Your task:
Copy the first line of the material below and every later line through the line containing "-884,7 +893,7 @@", without any other output.

Material provided:
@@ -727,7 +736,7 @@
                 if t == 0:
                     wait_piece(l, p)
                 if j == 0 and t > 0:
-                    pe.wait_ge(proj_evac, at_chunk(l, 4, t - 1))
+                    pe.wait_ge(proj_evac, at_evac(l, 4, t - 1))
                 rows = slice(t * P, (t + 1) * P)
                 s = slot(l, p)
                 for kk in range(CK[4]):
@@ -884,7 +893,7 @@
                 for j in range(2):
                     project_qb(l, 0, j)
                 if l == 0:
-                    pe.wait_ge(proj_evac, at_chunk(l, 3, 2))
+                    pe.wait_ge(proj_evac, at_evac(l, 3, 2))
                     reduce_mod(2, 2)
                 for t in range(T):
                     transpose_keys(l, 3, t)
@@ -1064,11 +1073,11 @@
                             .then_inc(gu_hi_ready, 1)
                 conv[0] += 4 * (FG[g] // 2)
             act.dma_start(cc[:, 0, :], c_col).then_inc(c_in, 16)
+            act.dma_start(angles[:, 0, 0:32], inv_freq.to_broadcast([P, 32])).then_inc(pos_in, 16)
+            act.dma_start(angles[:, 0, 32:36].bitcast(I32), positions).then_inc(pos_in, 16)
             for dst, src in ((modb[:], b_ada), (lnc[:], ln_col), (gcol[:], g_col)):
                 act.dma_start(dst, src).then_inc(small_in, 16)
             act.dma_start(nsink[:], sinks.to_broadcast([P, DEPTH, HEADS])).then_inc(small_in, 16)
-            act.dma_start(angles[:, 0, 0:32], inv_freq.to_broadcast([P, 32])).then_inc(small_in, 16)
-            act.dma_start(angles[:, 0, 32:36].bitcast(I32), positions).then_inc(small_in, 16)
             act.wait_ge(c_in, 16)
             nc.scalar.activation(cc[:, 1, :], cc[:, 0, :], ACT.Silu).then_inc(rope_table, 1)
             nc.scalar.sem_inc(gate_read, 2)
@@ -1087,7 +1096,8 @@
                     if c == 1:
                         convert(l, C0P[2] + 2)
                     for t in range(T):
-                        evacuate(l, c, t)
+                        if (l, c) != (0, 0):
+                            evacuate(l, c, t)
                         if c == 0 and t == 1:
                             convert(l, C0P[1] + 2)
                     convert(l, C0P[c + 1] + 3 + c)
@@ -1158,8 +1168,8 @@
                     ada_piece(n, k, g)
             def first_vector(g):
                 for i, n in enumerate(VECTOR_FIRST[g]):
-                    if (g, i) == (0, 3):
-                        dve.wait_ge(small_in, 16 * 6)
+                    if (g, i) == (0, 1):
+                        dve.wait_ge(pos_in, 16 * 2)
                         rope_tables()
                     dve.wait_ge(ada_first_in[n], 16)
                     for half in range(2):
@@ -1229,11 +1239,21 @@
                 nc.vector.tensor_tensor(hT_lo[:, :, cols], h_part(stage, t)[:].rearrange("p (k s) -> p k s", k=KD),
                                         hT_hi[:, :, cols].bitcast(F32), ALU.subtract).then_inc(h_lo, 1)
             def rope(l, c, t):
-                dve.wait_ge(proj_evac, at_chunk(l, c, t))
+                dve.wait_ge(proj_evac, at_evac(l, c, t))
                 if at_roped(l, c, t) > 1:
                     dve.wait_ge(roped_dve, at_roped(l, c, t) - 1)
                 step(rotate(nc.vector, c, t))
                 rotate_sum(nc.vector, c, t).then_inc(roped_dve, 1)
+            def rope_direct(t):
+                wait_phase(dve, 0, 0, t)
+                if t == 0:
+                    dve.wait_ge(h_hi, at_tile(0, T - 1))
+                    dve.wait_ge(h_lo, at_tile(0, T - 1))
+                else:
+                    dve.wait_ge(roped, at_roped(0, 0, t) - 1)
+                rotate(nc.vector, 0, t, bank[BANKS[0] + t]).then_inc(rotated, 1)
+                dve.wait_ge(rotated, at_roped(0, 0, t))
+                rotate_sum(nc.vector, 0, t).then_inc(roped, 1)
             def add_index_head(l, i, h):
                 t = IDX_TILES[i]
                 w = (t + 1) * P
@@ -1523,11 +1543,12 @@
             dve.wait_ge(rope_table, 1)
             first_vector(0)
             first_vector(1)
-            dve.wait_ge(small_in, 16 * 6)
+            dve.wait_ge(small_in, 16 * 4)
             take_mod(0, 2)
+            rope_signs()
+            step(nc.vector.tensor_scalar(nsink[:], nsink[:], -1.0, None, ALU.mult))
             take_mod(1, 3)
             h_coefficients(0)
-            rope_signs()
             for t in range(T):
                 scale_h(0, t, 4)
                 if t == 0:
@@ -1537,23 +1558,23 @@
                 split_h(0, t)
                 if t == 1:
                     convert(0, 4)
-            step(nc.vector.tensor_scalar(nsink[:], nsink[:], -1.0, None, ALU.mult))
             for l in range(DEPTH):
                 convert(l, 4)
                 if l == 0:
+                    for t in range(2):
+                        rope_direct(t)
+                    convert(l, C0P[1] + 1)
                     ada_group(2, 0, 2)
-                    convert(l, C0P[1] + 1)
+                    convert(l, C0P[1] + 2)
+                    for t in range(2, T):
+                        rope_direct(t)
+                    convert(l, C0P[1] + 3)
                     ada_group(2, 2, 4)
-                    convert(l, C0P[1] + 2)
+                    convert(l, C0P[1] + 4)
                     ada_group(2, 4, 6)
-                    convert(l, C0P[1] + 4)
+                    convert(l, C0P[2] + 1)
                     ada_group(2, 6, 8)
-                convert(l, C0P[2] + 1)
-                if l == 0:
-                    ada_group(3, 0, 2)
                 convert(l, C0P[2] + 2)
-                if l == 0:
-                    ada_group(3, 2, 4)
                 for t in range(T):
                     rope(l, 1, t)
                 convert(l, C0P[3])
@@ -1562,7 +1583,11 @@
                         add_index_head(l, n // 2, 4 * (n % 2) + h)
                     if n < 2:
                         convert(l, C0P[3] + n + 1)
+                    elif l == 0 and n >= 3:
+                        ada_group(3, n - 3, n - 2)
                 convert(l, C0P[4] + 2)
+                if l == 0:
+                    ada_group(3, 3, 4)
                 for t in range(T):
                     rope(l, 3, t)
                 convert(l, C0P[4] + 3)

Response area:
@@ -727,7 +736,7 @@
                 if t == 0:
                     wait_piece(l, p)
                 if j == 0 and t > 0:
-                    pe.wait_ge(proj_evac, at_chunk(l, 4, t - 1))
+                    pe.wait_ge(proj_evac, at_evac(l, 4, t - 1))
                 rows = slice(t * P, (t + 1) * P)
                 s = slot(l, p)
                 for kk in range(CK[4]):
@@ -884,7 +893,7 @@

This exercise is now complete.